**SUPPLIED DATA**
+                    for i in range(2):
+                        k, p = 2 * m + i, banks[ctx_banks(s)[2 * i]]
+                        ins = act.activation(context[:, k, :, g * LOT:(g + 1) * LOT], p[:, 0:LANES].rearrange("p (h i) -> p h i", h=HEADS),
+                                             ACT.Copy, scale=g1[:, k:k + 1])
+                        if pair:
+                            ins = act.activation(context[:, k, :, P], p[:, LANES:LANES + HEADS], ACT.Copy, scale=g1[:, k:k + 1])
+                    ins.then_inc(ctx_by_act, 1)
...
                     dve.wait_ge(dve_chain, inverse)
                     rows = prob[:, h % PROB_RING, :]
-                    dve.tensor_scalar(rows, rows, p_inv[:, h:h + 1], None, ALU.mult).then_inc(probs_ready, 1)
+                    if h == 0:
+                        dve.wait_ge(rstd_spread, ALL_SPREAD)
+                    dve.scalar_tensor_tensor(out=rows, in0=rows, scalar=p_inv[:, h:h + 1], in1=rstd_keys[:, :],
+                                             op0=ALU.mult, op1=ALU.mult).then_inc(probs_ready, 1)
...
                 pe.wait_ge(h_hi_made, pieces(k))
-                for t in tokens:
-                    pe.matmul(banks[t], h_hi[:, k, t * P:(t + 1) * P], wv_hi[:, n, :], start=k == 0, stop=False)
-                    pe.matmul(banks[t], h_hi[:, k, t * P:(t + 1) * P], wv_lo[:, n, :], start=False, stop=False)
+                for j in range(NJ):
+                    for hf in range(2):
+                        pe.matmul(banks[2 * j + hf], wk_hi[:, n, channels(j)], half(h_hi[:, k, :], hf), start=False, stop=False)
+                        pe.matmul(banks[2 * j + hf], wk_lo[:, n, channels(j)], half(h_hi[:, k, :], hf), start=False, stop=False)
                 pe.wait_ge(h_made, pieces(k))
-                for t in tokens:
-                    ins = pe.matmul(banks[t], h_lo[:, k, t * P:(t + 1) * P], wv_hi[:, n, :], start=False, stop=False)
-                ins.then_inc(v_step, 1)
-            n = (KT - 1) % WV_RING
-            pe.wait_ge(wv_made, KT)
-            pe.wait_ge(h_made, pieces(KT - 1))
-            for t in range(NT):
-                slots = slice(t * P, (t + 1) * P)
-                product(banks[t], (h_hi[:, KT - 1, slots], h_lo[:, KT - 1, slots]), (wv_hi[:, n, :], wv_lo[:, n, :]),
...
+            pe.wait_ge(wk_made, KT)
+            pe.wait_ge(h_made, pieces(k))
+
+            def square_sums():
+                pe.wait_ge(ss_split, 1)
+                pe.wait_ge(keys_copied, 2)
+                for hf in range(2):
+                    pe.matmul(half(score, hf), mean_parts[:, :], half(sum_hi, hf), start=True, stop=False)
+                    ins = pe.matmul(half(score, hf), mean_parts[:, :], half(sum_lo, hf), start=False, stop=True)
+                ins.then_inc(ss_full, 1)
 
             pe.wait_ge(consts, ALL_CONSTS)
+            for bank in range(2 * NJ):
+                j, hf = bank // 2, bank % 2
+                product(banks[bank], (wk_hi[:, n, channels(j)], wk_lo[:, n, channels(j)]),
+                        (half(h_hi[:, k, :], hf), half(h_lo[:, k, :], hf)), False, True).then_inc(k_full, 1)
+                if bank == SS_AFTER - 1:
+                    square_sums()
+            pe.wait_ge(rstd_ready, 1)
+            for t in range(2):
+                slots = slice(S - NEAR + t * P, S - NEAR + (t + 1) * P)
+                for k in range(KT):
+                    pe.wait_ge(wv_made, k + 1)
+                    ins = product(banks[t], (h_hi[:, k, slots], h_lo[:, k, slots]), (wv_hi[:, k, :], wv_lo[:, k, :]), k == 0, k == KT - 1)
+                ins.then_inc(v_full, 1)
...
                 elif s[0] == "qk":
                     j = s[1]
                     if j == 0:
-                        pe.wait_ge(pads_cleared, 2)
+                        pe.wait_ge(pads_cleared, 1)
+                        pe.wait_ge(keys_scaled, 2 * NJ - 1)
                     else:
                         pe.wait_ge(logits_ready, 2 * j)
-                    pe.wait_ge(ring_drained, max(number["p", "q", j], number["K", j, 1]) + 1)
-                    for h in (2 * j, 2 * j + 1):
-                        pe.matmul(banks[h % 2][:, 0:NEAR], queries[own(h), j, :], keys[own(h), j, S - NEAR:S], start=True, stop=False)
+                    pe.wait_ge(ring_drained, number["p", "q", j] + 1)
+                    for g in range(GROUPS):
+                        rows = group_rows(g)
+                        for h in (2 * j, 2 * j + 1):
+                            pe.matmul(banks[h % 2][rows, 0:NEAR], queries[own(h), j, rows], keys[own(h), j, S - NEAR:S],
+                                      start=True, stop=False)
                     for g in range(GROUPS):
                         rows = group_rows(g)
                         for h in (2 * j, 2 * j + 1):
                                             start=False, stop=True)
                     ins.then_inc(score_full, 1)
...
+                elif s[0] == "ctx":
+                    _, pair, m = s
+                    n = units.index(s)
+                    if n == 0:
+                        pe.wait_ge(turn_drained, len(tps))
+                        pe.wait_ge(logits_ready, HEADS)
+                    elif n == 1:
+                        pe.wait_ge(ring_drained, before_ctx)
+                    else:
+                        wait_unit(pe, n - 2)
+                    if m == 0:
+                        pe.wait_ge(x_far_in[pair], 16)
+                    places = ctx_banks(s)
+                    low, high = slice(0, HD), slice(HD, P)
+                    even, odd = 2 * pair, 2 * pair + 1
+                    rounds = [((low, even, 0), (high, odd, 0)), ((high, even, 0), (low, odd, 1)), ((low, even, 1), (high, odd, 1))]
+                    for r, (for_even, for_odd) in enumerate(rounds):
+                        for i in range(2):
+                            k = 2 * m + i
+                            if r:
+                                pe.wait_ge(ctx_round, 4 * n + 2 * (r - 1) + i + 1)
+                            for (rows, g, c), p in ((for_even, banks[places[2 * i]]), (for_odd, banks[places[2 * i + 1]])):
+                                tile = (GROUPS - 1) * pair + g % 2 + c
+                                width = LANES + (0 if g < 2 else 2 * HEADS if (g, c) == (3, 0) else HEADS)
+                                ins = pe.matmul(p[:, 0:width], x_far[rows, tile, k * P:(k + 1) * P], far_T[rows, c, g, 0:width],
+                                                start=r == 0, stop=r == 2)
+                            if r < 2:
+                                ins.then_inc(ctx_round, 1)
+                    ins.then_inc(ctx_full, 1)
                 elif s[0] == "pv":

**WHAT TO PRODUCE**
Each entry above must be printed exactly as written.

**RESULT**
+                    for i in range(2):
+                        k, p = 2 * m + i, banks[ctx_banks(s)[2 * i]]
+                        ins = act.activation(context[:, k, :, g * LOT:(g + 1) * LOT], p[:, 0:LANES].rearrange("p (h i) -> p h i", h=HEADS),
+                                             ACT.Copy, scale=g1[:, k:k + 1])
+                        if pair:
+                            ins = act.activation(context[:, k, :, P], p[:, LANES:LANES + HEADS], ACT.Copy, scale=g1[:, k:k + 1])
+                    ins.then_inc(ctx_by_act, 1)
...
                     dve.wait_ge(dve_chain, inverse)
                     rows = prob[:, h % PROB_RING, :]
-                    dve.tensor_scalar(rows, rows, p_inv[:, h:h + 1], None, ALU.mult).then_inc(probs_ready, 1)
+                    if h == 0:
+                        dve.wait_ge(rstd_spread, ALL_SPREAD)
+                    dve.scalar_tensor_tensor(out=rows, in0=rows, scalar=p_inv[:, h:h + 1], in1=rstd_keys[:, :],
+                                             op0=ALU.mult, op1=ALU.mult).then_inc(probs_ready, 1)
...
                 pe.wait_ge(h_hi_made, pieces(k))
-                for t in tokens:
-                    pe.matmul(banks[t], h_hi[:, k, t * P:(t + 1) * P], wv_hi[:, n, :], start=k == 0, stop=False)
-                    pe.matmul(banks[t], h_hi[:, k, t * P:(t + 1) * P], wv_lo[:, n, :], start=False, stop=False)
+                for j in range(NJ):
+                    for hf in range(2):
+                        pe.matmul(banks[2 * j + hf], wk_hi[:, n, channels(j)], half(h_hi[:, k, :], hf), start=False, stop=False)
+                        pe.matmul(banks[2 * j + hf], wk_lo[:, n, channels(j)], half(h_hi[:, k, :], hf), start=False, stop=False)
                 pe.wait_ge(h_made, pieces(k))
-                for t in tokens:
-                    ins = pe.matmul(banks[t], h_lo[:, k, t * P:(t + 1) * P], wv_hi[:, n, :], start=False, stop=False)
-                ins.then_inc(v_step, 1)
-            n = (KT - 1) % WV_RING
-            pe.wait_ge(wv_made, KT)
-            pe.wait_ge(h_made, pieces(KT - 1))
-            for t in range(NT):
-                slots = slice(t * P, (t + 1) * P)
-                product(banks[t], (h_hi[:, KT - 1, slots], h_lo[:, KT - 1, slots]), (wv_hi[:, n, :], wv_lo[:, n, :]),
...
+            pe.wait_ge(wk_made, KT)
+            pe.wait_ge(h_made, pieces(k))
+
+            def square_sums():
+                pe.wait_ge(ss_split, 1)
+                pe.wait_ge(keys_copied, 2)
+                for hf in range(2):
+                    pe.matmul(half(score, hf), mean_parts[:, :], half(sum_hi, hf), start=True, stop=False)
+                    ins = pe.matmul(half(score, hf), mean_parts[:, :], half(sum_lo, hf), start=False, stop=True)
+                ins.then_inc(ss_full, 1)
 
             pe.wait_ge(consts, ALL_CONSTS)
+            for bank in range(2 * NJ):
+                j, hf = bank // 2, bank % 2
+                product(banks[bank], (wk_hi[:, n, channels(j)], wk_lo[:, n, channels(j)]),
+                        (half(h_hi[:, k, :], hf), half(h_lo[:, k, :], hf)), False, True).then_inc(k_full, 1)
+                if bank == SS_AFTER - 1:
+                    square_sums()
+            pe.wait_ge(rstd_ready, 1)
+            for t in range(2):
+                slots = slice(S - NEAR + t * P, S - NEAR + (t + 1) * P)
+                for k in range(KT):
+                    pe.wait_ge(wv_made, k + 1)
+                    ins = product(banks[t], (h_hi[:, k, slots], h_lo[:, k, slots]), (wv_hi[:, k, :], wv_lo[:, k, :]), k == 0, k == KT - 1)
+                ins.then_inc(v_full, 1)
...
                 elif s[0] == "qk":
                     j = s[1]
                     if j == 0:
-                        pe.wait_ge(pads_cleared, 2)
+                        pe.wait_ge(pads_cleared, 1)
+                        pe.wait_ge(keys_scaled, 2 * NJ - 1)
                     else:
                         pe.wait_ge(logits_ready, 2 * j)
-                    pe.wait_ge(ring_drained, max(number["p", "q", j], number["K", j, 1]) + 1)
-                    for h in (2 * j, 2 * j + 1):
-                        pe.matmul(banks[h % 2][:, 0:NEAR], queries[own(h), j, :], keys[own(h), j, S - NEAR:S], start=True, stop=False)
+                    pe.wait_ge(ring_drained, number["p", "q", j] + 1)
+                    for g in range(GROUPS):
+                        rows = group_rows(g)
+                        for h in (2 * j, 2 * j + 1):
+                            pe.matmul(banks[h % 2][rows, 0:NEAR], queries[own(h), j, rows], keys[own(h), j, S - NEAR:S],
+                                      start=True, stop=False)
                     for g in range(GROUPS):
                         rows = group_rows(g)
                         for h in (2 * j, 2 * j + 1):
                                             start=False, stop=True)
                     ins.then_inc(score_full, 1)
...
+                elif s[0] == "ctx":
+                    _, pair, m = s
+                    n = units.index(s)
+                    if n == 0:
+                        pe.wait_ge(turn_drained, len(tps))
+                        pe.wait_ge(logits_ready, HEADS)
+                    elif n == 1:
+                        pe.wait_ge(ring_drained, before_ctx)
+                    else:
+                        wait_unit(pe, n - 2)
+                    if m == 0:
+                        pe.wait_ge(x_far_in[pair], 16)
+                    places = ctx_banks(s)
+                    low, high = slice(0, HD), slice(HD, P)
+                    even, odd = 2 * pair, 2 * pair + 1
+                    rounds = [((low, even, 0), (high, odd, 0)), ((high, even, 0), (low, odd, 1)), ((low, even, 1), (high, odd, 1))]
+                    for r, (for_even, for_odd) in enumerate(rounds):
+                        for i in range(2):
+                            k = 2 * m + i
+                            if r:
+                                pe.wait_ge(ctx_round, 4 * n + 2 * (r - 1) + i + 1)
+                            for (rows, g, c), p in ((for_even, banks[places[2 * i]]), (for_odd, banks[places[2 * i + 1]])):
+                                tile = (GROUPS - 1) * pair + g % 2 + c
+                                width = LANES + (0 if g < 2 else 2 * HEADS if (g, c) == (3, 0) else HEADS)
+                                ins = pe.matmul(p[:, 0:width], x_far[rows, tile, k * P:(k + 1) * P], far_T[rows, c, g, 0:width],
+                                                start=r == 0, stop=r == 2)
+                            if r < 2:
+                                ins.then_inc(ctx_round, 1)
+                    ins.then_inc(ctx_full, 1)
                 elif s[0] == "pv":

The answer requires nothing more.